Your assignment: Below is a listing. Write out exactly its lines between the one holding "four heads per" and the one holding "- The step loop takes the remaining 14 gates.", inclusive.

^^^^^^^^^^^^^^^^

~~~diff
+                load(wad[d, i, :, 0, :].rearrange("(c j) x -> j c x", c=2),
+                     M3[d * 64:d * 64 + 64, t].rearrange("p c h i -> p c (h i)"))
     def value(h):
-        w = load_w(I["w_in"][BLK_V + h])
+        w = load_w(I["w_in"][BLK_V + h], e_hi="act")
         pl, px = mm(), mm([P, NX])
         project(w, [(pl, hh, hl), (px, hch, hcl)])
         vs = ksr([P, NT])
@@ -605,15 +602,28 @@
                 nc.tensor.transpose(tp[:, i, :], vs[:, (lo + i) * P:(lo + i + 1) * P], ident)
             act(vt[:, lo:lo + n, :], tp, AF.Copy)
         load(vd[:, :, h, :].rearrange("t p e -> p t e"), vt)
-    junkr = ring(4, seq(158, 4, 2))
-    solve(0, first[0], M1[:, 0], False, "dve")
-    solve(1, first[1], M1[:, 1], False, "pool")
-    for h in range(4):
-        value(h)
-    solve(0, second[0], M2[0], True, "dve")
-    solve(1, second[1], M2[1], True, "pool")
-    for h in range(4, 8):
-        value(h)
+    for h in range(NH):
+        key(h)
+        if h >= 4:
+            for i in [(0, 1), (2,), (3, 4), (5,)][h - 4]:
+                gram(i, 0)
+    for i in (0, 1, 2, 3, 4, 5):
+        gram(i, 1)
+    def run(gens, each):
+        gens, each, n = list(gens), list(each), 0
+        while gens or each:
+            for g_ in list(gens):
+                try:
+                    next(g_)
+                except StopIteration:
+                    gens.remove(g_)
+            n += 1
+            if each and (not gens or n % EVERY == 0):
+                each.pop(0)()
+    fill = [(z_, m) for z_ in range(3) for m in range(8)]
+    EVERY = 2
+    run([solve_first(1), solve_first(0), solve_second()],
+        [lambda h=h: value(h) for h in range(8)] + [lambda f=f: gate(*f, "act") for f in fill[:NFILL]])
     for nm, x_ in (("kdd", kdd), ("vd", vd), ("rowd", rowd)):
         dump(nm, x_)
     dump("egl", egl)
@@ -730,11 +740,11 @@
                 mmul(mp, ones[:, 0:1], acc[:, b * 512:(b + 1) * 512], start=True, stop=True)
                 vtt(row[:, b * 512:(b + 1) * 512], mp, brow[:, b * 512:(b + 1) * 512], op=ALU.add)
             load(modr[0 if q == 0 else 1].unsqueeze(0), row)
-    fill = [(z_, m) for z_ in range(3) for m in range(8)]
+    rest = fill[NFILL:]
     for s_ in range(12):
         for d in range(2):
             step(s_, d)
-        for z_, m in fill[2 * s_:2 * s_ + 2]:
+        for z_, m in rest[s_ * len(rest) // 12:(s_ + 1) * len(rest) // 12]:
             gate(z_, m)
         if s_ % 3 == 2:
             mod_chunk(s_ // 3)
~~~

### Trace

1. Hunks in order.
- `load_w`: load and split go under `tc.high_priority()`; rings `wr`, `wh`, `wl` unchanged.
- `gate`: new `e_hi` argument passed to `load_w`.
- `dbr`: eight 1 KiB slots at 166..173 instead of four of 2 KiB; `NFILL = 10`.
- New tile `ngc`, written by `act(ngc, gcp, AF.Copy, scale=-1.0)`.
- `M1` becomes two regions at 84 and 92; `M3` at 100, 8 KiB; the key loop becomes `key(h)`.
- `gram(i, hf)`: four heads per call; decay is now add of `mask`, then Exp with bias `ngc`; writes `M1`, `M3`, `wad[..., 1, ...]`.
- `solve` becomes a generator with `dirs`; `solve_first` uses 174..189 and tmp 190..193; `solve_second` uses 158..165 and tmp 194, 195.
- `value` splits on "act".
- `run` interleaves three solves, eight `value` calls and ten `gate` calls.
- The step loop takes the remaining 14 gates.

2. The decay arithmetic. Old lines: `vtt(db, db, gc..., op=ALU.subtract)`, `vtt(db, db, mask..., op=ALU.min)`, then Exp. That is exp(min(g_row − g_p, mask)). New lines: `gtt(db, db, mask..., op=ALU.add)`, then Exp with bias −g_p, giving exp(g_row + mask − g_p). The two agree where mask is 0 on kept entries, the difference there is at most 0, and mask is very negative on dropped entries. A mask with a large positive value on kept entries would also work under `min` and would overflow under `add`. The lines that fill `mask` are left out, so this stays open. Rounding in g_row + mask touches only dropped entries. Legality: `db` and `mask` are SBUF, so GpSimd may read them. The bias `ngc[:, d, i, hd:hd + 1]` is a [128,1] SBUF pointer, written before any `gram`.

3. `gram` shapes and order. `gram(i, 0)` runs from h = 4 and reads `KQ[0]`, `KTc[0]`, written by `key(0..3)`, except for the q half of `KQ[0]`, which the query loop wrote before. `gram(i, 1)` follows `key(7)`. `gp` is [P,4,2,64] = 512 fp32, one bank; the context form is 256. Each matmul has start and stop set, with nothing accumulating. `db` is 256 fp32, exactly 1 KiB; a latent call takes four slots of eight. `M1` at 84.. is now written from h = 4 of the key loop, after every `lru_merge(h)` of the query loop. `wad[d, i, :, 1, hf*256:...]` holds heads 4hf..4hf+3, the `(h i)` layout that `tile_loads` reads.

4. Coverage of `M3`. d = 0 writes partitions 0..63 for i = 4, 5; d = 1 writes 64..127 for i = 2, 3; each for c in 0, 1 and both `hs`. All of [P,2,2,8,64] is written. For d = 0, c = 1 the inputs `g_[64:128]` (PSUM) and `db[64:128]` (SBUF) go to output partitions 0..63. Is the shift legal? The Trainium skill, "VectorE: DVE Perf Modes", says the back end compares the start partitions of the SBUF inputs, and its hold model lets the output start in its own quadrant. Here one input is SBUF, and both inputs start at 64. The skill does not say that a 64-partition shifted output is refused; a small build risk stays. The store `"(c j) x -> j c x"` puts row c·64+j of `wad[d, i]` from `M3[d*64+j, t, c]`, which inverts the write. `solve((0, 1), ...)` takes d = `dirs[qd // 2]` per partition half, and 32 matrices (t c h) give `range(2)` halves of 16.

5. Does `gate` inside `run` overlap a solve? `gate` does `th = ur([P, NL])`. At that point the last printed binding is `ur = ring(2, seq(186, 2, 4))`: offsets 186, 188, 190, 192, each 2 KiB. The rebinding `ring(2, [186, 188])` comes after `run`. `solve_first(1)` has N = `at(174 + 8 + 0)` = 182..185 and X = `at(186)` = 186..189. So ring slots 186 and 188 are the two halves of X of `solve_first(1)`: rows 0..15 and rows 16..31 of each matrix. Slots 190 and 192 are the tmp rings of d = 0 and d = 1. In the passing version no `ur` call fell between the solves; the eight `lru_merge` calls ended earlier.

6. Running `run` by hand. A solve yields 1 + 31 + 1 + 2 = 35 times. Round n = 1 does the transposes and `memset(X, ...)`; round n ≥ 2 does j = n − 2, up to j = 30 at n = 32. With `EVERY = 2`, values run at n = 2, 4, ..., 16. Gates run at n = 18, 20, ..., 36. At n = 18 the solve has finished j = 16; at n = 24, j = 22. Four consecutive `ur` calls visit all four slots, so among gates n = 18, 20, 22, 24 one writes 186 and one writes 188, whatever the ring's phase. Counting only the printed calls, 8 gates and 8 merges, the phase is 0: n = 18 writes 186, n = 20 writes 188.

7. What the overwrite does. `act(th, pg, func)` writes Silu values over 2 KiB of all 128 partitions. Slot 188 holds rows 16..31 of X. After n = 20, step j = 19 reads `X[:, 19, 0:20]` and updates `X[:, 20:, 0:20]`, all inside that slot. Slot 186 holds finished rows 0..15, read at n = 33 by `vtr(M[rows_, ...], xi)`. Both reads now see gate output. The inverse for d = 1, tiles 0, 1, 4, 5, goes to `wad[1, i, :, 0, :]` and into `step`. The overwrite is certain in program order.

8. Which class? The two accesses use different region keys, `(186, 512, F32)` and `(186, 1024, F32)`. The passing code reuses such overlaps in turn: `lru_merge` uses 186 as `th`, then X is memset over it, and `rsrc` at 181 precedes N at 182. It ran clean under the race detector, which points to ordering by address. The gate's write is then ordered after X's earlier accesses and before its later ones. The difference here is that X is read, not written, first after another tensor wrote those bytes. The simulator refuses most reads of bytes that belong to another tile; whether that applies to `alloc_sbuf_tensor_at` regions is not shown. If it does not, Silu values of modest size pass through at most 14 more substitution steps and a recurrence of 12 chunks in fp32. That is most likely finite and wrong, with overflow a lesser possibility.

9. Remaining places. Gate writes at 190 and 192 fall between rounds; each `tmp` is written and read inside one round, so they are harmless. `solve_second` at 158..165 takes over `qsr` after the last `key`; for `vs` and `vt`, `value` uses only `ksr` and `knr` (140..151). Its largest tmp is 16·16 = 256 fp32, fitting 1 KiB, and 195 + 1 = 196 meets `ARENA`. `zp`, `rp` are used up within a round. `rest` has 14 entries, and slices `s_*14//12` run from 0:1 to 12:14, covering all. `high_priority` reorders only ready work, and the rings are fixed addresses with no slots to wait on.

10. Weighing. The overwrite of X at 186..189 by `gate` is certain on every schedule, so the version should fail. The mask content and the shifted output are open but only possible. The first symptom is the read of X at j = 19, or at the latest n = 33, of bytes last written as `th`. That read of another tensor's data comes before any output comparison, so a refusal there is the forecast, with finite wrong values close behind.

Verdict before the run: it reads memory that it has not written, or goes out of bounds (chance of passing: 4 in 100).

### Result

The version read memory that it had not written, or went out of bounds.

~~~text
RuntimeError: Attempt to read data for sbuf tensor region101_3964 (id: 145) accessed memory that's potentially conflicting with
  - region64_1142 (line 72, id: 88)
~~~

^^^^^^^^^^^^^^^^

Exercise output:
- `gram(i, hf)`: four heads per call; decay is now add of `mask`, then Exp with bias `ngc`; writes `M1`, `M3`, `wad[..., 1, ...]`.
- `solve` becomes a generator with `dirs`; `solve_first` uses 174..189 and tmp 190..193; `solve_second` uses 158..165 and tmp 194, 195.
- `value` splits on "act".
- `run` interleaves three solves, eight `value` calls and ten `gate` calls.
- The step loop takes the remaining 14 gates.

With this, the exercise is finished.